Reproduce the records below; each should match the original exactly.

+ + +

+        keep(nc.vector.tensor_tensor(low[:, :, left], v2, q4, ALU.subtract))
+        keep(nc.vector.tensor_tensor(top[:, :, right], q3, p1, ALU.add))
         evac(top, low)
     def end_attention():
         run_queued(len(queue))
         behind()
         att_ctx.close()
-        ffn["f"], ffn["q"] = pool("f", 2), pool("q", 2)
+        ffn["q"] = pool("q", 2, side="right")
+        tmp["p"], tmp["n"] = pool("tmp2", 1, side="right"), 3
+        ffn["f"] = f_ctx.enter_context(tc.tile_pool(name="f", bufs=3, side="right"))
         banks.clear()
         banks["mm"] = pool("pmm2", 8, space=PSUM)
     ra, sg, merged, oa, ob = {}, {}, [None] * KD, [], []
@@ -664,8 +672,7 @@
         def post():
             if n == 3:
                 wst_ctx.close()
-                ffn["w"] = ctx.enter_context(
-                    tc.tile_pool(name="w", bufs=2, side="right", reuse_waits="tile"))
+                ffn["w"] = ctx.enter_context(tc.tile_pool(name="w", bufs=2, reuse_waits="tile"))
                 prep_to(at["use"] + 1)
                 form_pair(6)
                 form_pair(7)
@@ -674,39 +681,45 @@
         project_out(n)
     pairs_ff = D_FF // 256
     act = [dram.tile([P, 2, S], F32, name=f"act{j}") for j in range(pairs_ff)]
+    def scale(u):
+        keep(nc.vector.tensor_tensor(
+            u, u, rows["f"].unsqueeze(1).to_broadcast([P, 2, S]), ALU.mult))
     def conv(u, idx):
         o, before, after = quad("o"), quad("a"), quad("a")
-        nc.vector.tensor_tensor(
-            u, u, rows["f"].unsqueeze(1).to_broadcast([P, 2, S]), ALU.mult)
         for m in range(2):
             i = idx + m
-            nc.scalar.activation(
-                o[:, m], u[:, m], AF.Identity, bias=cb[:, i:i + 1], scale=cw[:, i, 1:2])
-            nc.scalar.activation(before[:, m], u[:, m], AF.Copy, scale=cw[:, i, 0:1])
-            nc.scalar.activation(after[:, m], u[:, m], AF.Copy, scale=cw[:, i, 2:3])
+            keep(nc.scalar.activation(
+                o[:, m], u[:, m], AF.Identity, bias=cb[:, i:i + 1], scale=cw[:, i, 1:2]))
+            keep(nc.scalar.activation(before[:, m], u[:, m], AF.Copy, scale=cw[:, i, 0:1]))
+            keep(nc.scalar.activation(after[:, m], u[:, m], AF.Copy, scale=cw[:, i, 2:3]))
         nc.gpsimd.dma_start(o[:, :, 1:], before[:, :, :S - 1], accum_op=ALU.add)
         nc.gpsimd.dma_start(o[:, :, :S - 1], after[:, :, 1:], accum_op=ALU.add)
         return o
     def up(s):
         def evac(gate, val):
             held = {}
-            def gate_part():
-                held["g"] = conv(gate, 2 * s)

+ + +

→ **ANSWER TO THIS TASK**:
+        keep(nc.vector.tensor_tensor(low[:, :, left], v2, q4, ALU.subtract))
+        keep(nc.vector.tensor_tensor(top[:, :, right], q3, p1, ALU.add))
         evac(top, low)
     def end_attention():
         run_queued(len(queue))
         behind()
         att_ctx.close()
-        ffn["f"], ffn["q"] = pool("f", 2), pool("q", 2)
+        ffn["q"] = pool("q", 2, side="right")
+        tmp["p"], tmp["n"] = pool("tmp2", 1, side="right"), 3
+        ffn["f"] = f_ctx.enter_context(tc.tile_pool(name="f", bufs=3, side="right"))
         banks.clear()
         banks["mm"] = pool("pmm2", 8, space=PSUM)
     ra, sg, merged, oa, ob = {}, {}, [None] * KD, [], []
@@ -664,8 +672,7 @@
         def post():
             if n == 3:
                 wst_ctx.close()
-                ffn["w"] = ctx.enter_context(
-                    tc.tile_pool(name="w", bufs=2, side="right", reuse_waits="tile"))
+                ffn["w"] = ctx.enter_context(tc.tile_pool(name="w", bufs=2, reuse_waits="tile"))
                 prep_to(at["use"] + 1)
                 form_pair(6)
                 form_pair(7)
@@ -674,39 +681,45 @@
         project_out(n)
     pairs_ff = D_FF // 256
     act = [dram.tile([P, 2, S], F32, name=f"act{j}") for j in range(pairs_ff)]
+    def scale(u):
+        keep(nc.vector.tensor_tensor(
+            u, u, rows["f"].unsqueeze(1).to_broadcast([P, 2, S]), ALU.mult))
     def conv(u, idx):
         o, before, after = quad("o"), quad("a"), quad("a")
-        nc.vector.tensor_tensor(
-            u, u, rows["f"].unsqueeze(1).to_broadcast([P, 2, S]), ALU.mult)
         for m in range(2):
             i = idx + m
-            nc.scalar.activation(
-                o[:, m], u[:, m], AF.Identity, bias=cb[:, i:i + 1], scale=cw[:, i, 1:2])
-            nc.scalar.activation(before[:, m], u[:, m], AF.Copy, scale=cw[:, i, 0:1])
-            nc.scalar.activation(after[:, m], u[:, m], AF.Copy, scale=cw[:, i, 2:3])
+            keep(nc.scalar.activation(
+                o[:, m], u[:, m], AF.Identity, bias=cb[:, i:i + 1], scale=cw[:, i, 1:2]))
+            keep(nc.scalar.activation(before[:, m], u[:, m], AF.Copy, scale=cw[:, i, 0:1]))
+            keep(nc.scalar.activation(after[:, m], u[:, m], AF.Copy, scale=cw[:, i, 2:3]))
         nc.gpsimd.dma_start(o[:, :, 1:], before[:, :, :S - 1], accum_op=ALU.add)
         nc.gpsimd.dma_start(o[:, :, :S - 1], after[:, :, 1:], accum_op=ALU.add)
         return o
     def up(s):
         def evac(gate, val):
             held = {}
-            def gate_part():
-                held["g"] = conv(gate, 2 * s)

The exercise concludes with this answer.